> _PROMPT_
The lines from the start of the records through the one containing "Before the first" are to be transcribed exactly, and nothing else.
'''
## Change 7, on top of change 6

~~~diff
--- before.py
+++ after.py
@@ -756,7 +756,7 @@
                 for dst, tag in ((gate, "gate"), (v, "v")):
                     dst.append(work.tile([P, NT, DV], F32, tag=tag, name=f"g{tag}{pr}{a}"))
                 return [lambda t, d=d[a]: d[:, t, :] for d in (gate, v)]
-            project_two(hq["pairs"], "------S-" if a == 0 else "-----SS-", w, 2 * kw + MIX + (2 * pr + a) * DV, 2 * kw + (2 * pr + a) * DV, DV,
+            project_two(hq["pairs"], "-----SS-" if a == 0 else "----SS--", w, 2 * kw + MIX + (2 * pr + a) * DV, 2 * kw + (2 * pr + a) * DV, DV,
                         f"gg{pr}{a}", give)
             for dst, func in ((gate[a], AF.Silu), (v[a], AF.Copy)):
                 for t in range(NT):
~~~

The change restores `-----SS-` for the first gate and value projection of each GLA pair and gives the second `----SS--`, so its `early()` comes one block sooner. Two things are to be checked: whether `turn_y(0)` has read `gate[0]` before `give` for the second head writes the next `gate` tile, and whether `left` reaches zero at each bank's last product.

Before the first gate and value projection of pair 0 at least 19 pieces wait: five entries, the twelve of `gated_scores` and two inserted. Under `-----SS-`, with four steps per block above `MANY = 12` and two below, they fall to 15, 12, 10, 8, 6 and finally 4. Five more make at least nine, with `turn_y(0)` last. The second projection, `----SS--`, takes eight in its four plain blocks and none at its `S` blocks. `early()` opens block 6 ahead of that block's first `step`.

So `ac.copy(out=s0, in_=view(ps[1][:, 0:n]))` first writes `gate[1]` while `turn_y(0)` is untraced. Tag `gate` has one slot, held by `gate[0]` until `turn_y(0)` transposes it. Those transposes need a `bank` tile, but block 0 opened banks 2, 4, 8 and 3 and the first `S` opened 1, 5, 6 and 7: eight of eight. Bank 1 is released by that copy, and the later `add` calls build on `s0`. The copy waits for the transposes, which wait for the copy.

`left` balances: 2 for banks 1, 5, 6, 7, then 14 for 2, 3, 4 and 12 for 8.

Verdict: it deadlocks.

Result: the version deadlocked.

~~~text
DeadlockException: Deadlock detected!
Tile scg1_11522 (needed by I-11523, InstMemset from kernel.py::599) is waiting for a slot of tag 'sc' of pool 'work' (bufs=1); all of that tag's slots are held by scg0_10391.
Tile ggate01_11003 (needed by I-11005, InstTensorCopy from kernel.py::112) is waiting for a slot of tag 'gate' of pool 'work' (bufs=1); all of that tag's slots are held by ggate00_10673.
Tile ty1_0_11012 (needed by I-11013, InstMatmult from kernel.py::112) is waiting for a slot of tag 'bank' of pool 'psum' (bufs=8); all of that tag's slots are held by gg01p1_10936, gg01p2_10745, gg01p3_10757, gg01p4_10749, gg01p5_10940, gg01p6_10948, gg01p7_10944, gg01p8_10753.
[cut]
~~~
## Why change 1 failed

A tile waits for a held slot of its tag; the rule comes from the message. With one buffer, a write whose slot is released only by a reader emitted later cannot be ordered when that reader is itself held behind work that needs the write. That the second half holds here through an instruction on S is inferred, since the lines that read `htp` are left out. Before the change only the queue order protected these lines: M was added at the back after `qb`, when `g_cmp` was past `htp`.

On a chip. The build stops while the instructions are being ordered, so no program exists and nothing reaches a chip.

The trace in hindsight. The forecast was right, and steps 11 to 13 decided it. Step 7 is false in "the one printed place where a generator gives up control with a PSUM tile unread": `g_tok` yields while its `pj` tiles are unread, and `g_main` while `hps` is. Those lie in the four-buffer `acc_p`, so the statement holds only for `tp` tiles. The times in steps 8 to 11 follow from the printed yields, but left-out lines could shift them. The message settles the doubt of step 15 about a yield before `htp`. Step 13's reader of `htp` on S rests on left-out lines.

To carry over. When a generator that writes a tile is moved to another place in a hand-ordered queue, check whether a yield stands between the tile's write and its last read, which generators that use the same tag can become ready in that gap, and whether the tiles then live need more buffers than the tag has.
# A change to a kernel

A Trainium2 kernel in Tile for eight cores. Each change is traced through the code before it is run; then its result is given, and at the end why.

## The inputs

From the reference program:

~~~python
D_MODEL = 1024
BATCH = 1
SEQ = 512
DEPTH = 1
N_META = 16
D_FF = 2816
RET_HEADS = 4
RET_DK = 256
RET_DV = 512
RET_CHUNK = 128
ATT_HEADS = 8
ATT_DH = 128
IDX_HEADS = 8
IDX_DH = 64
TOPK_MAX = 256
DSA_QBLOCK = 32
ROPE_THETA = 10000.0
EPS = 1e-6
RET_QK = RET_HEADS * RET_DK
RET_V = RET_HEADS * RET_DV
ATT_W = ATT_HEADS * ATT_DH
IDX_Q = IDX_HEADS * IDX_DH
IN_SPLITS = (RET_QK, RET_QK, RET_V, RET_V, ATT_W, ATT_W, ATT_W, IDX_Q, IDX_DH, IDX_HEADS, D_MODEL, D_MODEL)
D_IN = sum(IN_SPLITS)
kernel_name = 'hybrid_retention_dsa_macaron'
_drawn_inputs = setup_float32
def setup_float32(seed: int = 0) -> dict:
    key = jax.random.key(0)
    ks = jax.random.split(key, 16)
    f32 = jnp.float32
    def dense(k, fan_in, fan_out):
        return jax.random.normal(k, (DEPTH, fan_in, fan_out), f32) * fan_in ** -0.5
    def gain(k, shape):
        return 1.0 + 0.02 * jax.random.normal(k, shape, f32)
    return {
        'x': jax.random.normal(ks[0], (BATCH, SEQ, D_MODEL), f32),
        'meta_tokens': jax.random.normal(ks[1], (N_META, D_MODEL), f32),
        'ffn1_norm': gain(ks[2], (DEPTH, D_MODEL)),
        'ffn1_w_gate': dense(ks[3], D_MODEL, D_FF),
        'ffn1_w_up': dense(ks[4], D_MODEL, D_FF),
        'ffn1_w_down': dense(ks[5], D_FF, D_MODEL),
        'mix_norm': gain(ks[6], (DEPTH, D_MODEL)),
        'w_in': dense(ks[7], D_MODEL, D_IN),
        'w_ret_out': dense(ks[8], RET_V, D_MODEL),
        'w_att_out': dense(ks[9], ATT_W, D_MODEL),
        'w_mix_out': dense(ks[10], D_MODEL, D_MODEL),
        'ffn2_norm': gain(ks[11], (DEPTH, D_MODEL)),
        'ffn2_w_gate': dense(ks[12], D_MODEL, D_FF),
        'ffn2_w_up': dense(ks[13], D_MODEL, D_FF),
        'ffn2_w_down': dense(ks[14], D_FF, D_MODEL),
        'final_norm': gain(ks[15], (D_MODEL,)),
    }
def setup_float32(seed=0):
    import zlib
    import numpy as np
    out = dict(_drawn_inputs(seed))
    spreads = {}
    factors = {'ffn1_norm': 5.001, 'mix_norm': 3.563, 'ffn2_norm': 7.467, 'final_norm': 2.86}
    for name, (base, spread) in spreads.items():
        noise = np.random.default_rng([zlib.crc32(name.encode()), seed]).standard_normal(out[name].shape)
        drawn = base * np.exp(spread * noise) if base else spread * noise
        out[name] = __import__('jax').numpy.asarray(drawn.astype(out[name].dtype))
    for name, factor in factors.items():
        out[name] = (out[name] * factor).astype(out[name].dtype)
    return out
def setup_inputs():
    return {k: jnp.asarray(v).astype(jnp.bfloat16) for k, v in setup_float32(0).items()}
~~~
'''
> _COMPLETED TASK_
## Change 7, on top of change 6

~~~diff
--- before.py
+++ after.py
@@ -756,7 +756,7 @@
                 for dst, tag in ((gate, "gate"), (v, "v")):
                     dst.append(work.tile([P, NT, DV], F32, tag=tag, name=f"g{tag}{pr}{a}"))
                 return [lambda t, d=d[a]: d[:, t, :] for d in (gate, v)]
-            project_two(hq["pairs"], "------S-" if a == 0 else "-----SS-", w, 2 * kw + MIX + (2 * pr + a) * DV, 2 * kw + (2 * pr + a) * DV, DV,
+            project_two(hq["pairs"], "-----SS-" if a == 0 else "----SS--", w, 2 * kw + MIX + (2 * pr + a) * DV, 2 * kw + (2 * pr + a) * DV, DV,
                         f"gg{pr}{a}", give)
             for dst, func in ((gate[a], AF.Silu), (v[a], AF.Copy)):
                 for t in range(NT):
~~~

The change restores `-----SS-` for the first gate and value projection of each GLA pair and gives the second `----SS--`, so its `early()` comes one block sooner. Two things are to be checked: whether `turn_y(0)` has read `gate[0]` before `give` for the second head writes the next `gate` tile, and whether `left` reaches zero at each bank's last product.

Before the first gate and value projection of pair 0 at least 19 pieces wait: five entries, the twelve of `gated_scores` and two inserted. Under `-----SS-`, with four steps per block above `MANY = 12` and two below, they fall to 15, 12, 10, 8, 6 and finally 4. Five more make at least nine, with `turn_y(0)` last. The second projection, `----SS--`, takes eight in its four plain blocks and none at its `S` blocks. `early()` opens block 6 ahead of that block's first `step`.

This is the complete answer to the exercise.